▸ TASK DIRECTIONS
Reproduce exactly the lines below from the one containing "-634,7 +646,7 @@" through the one containing "ek[h][:, hs(hh)], ALU.mult)", including both, and nothing else.

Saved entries
○ ○ ○

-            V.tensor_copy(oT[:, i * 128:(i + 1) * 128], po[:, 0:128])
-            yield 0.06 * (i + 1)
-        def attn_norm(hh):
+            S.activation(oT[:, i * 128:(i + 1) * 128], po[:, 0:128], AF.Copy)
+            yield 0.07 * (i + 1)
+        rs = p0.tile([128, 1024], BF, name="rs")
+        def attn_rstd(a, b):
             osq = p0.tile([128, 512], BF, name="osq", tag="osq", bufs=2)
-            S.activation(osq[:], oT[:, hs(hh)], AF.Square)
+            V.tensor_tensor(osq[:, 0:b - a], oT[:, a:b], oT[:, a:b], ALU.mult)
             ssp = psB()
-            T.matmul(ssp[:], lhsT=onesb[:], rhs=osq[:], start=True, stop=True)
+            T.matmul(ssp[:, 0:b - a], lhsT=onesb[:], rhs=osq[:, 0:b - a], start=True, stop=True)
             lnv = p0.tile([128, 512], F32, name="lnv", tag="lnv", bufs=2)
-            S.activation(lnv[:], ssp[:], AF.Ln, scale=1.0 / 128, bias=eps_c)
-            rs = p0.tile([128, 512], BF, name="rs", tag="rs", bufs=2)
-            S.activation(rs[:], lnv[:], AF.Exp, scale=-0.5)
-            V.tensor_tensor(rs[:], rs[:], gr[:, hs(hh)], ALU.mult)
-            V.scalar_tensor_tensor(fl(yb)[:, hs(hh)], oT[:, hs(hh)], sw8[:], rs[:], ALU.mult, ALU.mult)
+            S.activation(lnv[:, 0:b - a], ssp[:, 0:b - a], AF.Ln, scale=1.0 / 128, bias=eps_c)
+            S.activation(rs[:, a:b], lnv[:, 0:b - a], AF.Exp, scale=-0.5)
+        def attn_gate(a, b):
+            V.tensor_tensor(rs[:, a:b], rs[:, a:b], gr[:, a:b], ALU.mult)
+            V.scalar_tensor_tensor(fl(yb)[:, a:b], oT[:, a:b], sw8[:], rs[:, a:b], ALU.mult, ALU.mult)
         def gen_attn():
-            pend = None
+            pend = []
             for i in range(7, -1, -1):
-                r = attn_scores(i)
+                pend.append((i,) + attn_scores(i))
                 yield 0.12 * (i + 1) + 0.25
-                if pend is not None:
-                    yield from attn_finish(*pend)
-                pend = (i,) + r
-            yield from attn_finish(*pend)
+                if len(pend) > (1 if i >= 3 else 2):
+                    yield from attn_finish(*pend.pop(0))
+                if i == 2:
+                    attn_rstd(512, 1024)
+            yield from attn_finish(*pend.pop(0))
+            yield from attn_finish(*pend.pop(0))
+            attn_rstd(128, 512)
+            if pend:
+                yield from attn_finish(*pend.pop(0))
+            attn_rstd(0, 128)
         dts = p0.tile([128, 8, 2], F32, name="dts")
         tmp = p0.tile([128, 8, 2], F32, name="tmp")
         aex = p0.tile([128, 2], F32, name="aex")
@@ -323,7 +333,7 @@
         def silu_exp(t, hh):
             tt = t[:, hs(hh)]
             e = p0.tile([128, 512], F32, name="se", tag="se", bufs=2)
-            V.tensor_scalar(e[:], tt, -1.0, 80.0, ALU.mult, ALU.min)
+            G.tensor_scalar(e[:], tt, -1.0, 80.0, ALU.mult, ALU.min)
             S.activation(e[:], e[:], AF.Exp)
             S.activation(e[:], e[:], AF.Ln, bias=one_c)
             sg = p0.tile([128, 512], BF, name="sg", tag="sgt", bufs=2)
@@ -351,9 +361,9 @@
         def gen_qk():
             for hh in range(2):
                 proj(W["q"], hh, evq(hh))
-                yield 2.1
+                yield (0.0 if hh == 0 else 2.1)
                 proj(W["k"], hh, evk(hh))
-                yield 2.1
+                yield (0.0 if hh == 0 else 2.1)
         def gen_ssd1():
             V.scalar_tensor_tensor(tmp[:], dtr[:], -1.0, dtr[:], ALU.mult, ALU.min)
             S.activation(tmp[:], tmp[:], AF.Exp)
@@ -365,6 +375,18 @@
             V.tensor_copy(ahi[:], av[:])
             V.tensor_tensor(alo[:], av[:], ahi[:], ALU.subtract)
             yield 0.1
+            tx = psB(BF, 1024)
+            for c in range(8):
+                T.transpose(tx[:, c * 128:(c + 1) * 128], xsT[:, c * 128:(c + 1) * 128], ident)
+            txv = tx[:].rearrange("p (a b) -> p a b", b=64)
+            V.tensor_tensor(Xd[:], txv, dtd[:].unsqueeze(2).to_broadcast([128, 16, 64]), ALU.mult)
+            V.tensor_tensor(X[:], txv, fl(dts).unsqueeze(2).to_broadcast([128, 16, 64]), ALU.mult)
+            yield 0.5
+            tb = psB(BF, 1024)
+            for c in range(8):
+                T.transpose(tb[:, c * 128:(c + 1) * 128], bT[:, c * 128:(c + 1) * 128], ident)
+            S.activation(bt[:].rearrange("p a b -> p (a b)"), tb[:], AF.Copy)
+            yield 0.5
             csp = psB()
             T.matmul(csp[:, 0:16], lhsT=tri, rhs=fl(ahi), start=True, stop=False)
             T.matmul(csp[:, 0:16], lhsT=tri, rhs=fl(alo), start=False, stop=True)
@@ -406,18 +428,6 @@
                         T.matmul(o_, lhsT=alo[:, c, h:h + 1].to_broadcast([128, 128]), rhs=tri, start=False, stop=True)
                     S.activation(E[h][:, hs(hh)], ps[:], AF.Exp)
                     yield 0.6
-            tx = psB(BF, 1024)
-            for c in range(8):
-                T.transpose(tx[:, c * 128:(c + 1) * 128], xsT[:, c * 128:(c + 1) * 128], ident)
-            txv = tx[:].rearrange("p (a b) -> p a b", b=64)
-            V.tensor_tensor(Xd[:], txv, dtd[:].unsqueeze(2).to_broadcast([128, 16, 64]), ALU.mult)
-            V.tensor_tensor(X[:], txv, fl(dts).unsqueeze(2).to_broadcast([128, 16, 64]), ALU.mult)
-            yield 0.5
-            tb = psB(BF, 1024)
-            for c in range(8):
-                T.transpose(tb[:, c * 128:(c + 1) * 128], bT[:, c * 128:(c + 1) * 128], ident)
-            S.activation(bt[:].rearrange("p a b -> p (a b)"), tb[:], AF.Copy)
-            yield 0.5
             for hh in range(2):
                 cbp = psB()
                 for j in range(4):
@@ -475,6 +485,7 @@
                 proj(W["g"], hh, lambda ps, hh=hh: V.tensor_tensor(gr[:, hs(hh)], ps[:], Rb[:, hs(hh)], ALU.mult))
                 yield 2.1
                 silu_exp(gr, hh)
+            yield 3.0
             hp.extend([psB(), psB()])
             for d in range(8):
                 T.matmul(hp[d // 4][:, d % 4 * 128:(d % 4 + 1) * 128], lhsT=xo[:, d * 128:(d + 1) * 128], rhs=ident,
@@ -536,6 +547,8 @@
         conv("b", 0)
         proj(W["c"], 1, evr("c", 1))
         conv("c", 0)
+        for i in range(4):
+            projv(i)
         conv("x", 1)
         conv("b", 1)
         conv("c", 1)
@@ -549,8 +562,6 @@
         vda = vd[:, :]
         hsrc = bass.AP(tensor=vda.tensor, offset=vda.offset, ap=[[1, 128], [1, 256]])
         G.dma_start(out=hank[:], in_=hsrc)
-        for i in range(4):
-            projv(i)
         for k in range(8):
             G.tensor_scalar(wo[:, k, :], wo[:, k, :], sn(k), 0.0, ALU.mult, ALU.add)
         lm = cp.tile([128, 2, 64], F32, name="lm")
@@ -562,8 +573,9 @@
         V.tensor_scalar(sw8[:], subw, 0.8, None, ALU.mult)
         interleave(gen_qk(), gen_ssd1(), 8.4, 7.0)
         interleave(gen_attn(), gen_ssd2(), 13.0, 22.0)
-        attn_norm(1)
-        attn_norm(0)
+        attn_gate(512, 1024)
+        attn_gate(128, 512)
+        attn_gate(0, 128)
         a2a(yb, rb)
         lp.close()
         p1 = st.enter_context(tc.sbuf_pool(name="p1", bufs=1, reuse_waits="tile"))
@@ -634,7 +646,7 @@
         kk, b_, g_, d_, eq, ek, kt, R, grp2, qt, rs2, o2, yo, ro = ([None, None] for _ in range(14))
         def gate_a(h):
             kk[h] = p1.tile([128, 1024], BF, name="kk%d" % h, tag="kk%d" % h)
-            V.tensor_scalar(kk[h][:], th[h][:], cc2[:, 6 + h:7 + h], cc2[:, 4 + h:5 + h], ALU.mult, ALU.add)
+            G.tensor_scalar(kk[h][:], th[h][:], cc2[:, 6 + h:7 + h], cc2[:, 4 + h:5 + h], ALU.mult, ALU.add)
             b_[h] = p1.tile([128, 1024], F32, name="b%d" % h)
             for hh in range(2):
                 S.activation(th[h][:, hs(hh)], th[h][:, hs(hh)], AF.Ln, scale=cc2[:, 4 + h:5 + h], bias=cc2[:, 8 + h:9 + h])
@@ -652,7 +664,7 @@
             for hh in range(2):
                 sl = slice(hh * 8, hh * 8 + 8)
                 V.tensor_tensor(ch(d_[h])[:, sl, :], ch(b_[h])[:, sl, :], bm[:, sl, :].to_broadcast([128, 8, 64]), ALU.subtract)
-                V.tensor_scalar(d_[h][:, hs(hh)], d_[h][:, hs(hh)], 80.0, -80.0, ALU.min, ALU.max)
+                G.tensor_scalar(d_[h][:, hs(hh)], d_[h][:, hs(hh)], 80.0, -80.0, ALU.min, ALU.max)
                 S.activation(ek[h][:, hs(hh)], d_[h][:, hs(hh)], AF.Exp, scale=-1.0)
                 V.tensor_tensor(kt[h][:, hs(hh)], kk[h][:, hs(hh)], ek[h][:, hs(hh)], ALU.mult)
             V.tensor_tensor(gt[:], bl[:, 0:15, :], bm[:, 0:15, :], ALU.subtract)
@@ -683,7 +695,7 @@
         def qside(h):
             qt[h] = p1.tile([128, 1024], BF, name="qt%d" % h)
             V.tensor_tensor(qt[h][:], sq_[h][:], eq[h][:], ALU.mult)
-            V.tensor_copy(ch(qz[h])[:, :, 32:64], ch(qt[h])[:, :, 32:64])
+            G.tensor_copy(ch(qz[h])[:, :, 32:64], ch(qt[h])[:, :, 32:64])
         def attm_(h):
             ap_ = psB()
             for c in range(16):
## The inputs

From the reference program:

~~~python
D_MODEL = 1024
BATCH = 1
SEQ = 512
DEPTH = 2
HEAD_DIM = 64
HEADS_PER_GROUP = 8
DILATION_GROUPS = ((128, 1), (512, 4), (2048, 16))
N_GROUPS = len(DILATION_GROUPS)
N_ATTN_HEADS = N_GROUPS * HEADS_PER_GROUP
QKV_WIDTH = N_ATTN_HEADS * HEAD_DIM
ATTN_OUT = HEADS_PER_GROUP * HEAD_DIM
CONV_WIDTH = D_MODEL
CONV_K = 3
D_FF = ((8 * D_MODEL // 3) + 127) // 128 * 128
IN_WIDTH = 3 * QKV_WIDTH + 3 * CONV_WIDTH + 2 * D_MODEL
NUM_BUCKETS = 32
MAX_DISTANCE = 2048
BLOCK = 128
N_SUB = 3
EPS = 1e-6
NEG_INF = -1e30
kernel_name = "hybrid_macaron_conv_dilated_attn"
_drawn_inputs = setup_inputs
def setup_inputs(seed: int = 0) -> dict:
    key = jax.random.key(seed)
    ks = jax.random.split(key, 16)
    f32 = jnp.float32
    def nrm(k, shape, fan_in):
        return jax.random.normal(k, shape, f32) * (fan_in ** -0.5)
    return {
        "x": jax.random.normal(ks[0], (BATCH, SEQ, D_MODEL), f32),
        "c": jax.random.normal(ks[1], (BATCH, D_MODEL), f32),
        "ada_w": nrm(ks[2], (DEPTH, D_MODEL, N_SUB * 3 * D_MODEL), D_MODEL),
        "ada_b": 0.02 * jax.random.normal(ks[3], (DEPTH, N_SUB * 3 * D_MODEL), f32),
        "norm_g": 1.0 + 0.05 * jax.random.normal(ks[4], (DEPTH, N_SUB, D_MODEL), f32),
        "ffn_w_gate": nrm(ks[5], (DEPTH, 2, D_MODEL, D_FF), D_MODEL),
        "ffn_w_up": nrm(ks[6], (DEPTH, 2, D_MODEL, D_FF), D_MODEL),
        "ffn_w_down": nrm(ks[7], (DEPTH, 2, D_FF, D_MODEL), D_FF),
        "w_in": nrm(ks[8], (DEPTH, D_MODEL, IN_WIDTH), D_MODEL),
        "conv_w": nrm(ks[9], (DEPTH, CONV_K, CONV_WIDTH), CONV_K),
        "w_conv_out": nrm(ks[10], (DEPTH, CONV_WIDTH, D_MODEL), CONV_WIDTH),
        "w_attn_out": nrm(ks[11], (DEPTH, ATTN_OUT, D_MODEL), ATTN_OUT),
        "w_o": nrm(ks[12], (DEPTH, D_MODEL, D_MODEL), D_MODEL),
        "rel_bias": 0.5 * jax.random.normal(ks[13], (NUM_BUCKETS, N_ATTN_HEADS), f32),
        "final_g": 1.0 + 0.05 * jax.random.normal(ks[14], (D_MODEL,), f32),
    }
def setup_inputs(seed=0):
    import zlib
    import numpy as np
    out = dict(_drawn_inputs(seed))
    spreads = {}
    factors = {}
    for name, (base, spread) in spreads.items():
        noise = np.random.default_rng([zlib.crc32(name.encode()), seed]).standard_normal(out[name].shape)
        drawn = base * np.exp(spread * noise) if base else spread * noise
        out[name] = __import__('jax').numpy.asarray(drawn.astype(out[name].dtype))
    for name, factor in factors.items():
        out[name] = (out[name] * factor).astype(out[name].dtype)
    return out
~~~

○ ○ ○

▸ ANSWER TO THIS PROBLEM
@@ -634,7 +646,7 @@
         kk, b_, g_, d_, eq, ek, kt, R, grp2, qt, rs2, o2, yo, ro = ([None, None] for _ in range(14))
         def gate_a(h):
             kk[h] = p1.tile([128, 1024], BF, name="kk%d" % h, tag="kk%d" % h)
-            V.tensor_scalar(kk[h][:], th[h][:], cc2[:, 6 + h:7 + h], cc2[:, 4 + h:5 + h], ALU.mult, ALU.add)
+            G.tensor_scalar(kk[h][:], th[h][:], cc2[:, 6 + h:7 + h], cc2[:, 4 + h:5 + h], ALU.mult, ALU.add)
             b_[h] = p1.tile([128, 1024], F32, name="b%d" % h)
             for hh in range(2):
                 S.activation(th[h][:, hs(hh)], th[h][:, hs(hh)], AF.Ln, scale=cc2[:, 4 + h:5 + h], bias=cc2[:, 8 + h:9 + h])
@@ -652,7 +664,7 @@
             for hh in range(2):
                 sl = slice(hh * 8, hh * 8 + 8)
                 V.tensor_tensor(ch(d_[h])[:, sl, :], ch(b_[h])[:, sl, :], bm[:, sl, :].to_broadcast([128, 8, 64]), ALU.subtract)
-                V.tensor_scalar(d_[h][:, hs(hh)], d_[h][:, hs(hh)], 80.0, -80.0, ALU.min, ALU.max)
+                G.tensor_scalar(d_[h][:, hs(hh)], d_[h][:, hs(hh)], 80.0, -80.0, ALU.min, ALU.max)
                 S.activation(ek[h][:, hs(hh)], d_[h][:, hs(hh)], AF.Exp, scale=-1.0)
                 V.tensor_tensor(kt[h][:, hs(hh)], kk[h][:, hs(hh)], ek[h][:, hs(hh)], ALU.mult)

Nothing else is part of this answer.